EXERCISE GOAL. Tally the lines below containing the word "reference" and give that total alone.

EXTRACTED MATERIAL.
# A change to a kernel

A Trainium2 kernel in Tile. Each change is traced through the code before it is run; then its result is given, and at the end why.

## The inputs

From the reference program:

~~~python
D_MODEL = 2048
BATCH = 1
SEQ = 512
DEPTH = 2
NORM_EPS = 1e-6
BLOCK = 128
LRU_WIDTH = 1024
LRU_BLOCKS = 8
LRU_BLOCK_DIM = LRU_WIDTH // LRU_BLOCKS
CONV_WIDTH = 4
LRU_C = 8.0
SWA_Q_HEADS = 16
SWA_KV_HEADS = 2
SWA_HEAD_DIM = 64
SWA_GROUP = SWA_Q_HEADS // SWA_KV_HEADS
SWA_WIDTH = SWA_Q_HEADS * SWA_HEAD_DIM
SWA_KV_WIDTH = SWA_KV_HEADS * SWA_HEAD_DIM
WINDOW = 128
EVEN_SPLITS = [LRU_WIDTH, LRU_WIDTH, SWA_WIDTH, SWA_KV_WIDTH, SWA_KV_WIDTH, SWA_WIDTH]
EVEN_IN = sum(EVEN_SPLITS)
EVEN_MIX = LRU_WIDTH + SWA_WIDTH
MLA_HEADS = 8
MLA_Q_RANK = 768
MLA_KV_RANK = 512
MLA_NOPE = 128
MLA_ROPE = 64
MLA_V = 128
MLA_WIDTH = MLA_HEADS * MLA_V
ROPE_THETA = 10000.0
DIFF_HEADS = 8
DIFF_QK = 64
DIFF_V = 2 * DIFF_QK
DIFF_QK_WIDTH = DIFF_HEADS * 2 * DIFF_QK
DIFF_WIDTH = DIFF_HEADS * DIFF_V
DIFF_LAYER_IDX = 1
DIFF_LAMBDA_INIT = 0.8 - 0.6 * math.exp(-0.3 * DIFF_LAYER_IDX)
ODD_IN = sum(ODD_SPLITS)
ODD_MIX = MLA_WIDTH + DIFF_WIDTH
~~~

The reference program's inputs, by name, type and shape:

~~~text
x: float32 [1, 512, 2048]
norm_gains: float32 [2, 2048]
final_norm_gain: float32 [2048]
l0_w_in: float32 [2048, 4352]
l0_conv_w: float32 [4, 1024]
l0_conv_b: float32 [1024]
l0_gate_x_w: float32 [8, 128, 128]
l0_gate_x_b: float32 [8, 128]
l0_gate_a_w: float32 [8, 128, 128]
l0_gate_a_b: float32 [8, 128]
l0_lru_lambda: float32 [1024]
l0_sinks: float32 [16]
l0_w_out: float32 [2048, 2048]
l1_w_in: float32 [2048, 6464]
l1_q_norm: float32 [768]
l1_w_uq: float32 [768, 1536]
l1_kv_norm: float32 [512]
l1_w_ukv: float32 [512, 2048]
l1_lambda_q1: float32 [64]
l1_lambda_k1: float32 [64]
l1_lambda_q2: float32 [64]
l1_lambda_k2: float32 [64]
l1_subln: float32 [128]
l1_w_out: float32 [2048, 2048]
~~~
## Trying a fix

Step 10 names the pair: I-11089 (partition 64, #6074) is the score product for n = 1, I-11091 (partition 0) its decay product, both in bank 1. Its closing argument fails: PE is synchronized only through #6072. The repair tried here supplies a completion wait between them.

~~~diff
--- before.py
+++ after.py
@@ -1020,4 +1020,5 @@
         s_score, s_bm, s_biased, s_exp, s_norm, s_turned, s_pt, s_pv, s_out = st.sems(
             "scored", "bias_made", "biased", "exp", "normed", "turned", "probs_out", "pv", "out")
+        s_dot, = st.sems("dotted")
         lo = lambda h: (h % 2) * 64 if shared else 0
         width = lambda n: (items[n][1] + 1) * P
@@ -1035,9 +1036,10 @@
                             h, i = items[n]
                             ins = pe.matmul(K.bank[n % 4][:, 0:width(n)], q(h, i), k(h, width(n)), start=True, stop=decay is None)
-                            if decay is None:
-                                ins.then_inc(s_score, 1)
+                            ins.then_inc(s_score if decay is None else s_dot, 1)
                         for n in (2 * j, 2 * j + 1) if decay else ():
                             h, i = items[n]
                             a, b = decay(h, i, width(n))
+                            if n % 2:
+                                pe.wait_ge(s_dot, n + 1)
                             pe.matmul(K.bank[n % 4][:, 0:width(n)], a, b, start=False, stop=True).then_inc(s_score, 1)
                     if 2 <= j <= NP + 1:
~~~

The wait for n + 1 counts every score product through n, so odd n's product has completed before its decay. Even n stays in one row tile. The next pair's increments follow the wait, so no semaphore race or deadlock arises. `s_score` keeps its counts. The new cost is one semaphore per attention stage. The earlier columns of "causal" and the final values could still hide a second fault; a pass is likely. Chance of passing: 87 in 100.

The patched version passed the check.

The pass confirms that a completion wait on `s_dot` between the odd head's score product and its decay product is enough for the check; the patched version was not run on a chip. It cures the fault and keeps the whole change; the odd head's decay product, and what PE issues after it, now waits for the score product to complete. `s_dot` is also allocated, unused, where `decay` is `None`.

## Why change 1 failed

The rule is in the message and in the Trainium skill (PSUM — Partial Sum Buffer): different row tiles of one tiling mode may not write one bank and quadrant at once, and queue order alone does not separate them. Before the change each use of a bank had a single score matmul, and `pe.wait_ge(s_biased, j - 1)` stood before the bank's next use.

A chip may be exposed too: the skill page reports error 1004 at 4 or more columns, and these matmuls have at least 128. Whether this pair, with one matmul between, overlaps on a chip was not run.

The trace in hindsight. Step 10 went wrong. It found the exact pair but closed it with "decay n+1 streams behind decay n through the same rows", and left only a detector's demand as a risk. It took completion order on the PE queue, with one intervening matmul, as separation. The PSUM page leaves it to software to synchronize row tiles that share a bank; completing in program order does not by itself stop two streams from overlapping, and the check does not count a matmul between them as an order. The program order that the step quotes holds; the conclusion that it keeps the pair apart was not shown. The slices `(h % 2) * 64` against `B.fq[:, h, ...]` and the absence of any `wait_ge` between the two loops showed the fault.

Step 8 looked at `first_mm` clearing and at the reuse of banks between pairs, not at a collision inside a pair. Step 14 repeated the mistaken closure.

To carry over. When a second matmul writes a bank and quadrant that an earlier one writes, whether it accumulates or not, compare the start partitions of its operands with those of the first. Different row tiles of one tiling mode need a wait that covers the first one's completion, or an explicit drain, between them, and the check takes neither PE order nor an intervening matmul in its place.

THE COMPLETED TASK. 2